→ RECORDED INFORMATION
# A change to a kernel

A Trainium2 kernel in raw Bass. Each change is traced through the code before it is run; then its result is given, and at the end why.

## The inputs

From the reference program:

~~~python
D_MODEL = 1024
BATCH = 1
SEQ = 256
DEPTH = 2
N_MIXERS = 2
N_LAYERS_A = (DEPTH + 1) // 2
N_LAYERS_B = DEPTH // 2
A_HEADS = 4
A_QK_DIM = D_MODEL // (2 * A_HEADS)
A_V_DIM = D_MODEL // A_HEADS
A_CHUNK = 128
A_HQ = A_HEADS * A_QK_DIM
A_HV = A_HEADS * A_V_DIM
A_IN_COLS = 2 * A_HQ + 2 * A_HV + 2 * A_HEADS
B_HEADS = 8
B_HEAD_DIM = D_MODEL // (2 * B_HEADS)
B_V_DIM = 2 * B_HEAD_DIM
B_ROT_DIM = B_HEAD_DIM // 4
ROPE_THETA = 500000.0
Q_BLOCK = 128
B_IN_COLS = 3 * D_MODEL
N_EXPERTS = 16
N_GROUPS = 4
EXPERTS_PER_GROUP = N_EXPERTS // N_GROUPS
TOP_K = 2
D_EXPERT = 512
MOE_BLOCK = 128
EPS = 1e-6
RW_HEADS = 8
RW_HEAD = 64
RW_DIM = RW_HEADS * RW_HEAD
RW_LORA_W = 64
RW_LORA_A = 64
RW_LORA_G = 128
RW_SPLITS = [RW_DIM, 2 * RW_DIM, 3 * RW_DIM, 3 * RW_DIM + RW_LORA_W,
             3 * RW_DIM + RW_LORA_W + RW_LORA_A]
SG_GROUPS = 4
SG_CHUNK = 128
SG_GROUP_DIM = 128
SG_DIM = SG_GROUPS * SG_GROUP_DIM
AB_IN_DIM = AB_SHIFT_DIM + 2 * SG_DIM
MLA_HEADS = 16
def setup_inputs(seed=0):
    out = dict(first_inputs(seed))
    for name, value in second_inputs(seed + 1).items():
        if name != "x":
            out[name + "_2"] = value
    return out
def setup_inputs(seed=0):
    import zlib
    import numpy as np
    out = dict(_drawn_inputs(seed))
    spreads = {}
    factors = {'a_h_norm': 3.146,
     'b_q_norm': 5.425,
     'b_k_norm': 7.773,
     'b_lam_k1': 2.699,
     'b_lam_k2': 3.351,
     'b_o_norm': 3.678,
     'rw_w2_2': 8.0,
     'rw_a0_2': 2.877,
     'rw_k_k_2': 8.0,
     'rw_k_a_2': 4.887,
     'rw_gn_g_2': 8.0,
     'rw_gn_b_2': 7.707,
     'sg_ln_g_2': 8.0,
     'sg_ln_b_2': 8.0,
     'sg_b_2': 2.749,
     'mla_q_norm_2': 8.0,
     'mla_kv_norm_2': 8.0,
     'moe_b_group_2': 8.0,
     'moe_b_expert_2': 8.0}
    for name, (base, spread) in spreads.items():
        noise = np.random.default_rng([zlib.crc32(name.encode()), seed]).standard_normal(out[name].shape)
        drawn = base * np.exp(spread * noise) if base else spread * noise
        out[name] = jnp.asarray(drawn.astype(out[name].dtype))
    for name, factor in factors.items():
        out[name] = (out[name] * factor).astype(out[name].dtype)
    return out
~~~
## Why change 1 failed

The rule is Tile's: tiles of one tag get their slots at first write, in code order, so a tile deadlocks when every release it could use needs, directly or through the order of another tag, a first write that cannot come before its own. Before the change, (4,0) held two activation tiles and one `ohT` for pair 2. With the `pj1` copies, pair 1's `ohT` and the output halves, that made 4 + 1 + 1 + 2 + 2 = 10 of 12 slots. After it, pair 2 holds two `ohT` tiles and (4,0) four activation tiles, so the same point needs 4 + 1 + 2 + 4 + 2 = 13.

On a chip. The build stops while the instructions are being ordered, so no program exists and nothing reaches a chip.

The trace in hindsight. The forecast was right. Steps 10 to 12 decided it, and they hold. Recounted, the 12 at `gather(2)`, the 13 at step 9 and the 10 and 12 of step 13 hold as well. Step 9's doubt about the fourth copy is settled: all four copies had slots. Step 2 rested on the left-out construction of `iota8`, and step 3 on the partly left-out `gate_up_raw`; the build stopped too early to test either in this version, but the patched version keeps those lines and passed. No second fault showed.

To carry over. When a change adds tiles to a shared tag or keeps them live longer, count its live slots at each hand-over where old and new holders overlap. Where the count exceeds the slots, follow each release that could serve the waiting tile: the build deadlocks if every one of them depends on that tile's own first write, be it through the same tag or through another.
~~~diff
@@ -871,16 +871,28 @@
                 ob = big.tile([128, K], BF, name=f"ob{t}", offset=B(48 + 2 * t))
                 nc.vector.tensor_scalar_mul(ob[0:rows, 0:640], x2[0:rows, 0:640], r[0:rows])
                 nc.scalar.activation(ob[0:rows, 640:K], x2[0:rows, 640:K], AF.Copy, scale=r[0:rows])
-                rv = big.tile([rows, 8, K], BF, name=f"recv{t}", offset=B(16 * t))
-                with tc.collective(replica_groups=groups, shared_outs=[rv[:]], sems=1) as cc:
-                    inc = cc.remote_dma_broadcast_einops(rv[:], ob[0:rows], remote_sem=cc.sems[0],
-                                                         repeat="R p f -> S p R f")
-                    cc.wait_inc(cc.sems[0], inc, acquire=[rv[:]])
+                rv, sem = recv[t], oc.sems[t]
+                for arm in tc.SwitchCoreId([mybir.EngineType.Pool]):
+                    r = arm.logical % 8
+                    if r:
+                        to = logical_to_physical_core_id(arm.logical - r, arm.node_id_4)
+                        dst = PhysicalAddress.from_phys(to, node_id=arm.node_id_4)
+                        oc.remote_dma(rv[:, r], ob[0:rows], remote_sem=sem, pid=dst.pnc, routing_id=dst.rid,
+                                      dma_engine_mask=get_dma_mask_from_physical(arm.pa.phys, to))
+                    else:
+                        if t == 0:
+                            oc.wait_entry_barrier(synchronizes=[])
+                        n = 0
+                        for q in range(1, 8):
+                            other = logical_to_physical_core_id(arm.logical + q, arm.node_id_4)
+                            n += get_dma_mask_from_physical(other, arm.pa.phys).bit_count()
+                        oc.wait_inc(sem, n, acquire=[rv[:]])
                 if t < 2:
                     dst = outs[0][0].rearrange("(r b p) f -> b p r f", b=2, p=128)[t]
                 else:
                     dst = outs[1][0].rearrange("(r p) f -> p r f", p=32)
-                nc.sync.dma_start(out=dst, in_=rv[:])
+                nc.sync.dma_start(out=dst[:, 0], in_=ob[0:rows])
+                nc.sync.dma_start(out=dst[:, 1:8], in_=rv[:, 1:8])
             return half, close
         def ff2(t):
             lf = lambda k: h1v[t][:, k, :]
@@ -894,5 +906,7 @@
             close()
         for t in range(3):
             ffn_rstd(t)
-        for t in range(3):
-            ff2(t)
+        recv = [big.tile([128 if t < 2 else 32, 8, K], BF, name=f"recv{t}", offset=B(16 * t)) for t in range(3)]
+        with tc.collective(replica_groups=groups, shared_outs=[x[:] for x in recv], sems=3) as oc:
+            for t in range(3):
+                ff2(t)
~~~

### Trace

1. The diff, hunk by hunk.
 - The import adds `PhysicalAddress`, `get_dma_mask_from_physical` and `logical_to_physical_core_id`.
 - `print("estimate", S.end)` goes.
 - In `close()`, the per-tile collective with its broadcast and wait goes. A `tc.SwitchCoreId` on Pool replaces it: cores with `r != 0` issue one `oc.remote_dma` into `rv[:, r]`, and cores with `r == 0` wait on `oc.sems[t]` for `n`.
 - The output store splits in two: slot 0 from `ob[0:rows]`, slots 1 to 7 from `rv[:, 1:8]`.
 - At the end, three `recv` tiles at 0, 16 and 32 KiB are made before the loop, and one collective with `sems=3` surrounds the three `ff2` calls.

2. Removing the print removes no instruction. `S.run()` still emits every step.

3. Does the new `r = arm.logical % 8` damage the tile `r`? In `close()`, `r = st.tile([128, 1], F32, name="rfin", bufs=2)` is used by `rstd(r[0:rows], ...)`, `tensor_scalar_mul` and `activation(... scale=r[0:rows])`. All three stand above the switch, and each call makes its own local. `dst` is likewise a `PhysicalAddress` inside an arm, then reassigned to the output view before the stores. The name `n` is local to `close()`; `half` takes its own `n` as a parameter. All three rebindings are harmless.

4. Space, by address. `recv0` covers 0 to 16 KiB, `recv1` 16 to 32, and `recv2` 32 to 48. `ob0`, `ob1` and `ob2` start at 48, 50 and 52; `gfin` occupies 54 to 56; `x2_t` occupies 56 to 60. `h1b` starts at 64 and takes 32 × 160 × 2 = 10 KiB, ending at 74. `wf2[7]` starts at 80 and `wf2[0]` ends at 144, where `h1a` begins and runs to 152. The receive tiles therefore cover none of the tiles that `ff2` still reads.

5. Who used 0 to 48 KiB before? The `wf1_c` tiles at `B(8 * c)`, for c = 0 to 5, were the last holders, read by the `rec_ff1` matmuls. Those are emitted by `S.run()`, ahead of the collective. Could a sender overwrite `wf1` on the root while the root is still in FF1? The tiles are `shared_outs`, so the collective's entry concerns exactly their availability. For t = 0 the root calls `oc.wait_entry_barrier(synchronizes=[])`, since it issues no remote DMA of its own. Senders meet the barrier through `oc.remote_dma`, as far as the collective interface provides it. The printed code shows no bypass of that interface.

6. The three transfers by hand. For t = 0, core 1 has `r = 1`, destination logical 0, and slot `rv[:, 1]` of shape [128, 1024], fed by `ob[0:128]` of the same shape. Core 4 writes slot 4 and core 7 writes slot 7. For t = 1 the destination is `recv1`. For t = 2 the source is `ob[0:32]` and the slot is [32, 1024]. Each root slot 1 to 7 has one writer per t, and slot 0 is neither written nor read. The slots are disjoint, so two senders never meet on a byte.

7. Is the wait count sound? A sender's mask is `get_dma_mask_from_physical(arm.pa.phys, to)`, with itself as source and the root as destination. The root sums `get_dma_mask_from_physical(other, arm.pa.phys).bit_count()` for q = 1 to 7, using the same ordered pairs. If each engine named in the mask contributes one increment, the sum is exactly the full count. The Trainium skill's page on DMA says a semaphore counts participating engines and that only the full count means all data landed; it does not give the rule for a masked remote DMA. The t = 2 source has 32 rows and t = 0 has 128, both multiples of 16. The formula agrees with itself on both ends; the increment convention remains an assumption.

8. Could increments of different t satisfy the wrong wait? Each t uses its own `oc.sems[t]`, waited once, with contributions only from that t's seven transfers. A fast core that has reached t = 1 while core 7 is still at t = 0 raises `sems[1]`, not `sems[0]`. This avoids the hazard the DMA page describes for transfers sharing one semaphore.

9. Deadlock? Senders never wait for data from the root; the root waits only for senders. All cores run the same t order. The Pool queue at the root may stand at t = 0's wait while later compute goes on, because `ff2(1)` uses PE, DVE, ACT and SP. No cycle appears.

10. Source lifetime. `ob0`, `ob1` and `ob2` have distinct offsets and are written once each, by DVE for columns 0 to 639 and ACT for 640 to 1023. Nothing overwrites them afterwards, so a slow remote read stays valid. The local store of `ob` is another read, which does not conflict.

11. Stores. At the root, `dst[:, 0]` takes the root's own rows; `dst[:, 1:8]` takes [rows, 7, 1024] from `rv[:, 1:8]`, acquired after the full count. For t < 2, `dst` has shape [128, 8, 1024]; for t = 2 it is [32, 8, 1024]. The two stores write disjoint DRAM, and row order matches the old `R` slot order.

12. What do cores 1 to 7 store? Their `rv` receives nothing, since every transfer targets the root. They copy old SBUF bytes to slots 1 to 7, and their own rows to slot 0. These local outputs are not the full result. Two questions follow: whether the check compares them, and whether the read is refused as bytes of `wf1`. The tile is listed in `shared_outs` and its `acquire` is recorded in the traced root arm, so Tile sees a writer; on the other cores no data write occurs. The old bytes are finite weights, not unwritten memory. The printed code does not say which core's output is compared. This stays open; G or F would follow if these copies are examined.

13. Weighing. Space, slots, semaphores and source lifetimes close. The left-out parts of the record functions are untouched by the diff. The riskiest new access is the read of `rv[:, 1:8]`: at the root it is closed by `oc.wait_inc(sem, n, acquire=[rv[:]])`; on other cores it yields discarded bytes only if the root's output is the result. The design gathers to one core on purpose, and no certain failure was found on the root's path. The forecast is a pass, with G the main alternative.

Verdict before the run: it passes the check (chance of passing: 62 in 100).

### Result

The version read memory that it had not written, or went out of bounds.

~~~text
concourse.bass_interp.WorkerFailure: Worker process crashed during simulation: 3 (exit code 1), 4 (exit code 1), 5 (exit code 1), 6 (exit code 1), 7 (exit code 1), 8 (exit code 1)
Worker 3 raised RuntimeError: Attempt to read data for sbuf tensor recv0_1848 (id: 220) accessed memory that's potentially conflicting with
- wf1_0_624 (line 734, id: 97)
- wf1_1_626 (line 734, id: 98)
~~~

→ ASSIGNED TASK
Where the listing above reaches the line that contains "2. Removing the", start retyping, and finish with the line that contains "3. Does the"; reproduce those lines exactly and no others.

→ RESPONSE
2. Removing the print removes no instruction. `S.run()` still emits every step.

3. Does the new `r = arm.logical % 8` damage the tile `r`? In `close()`, `r = st.tile([128, 1], F32, name="rfin", bufs=2)` is used by `rstd(r[0:rows], ...)`, `tensor_scalar_mul` and `activation(... scale=r[0:rows])`. All three stand above the switch, and each call makes its own local. `dst` is likewise a `PhysicalAddress` inside an arm, then reassigned to the output view before the stores. The name `n` is local to `close()`; `half` takes its own `n` as a parameter. All three rebindings are harmless.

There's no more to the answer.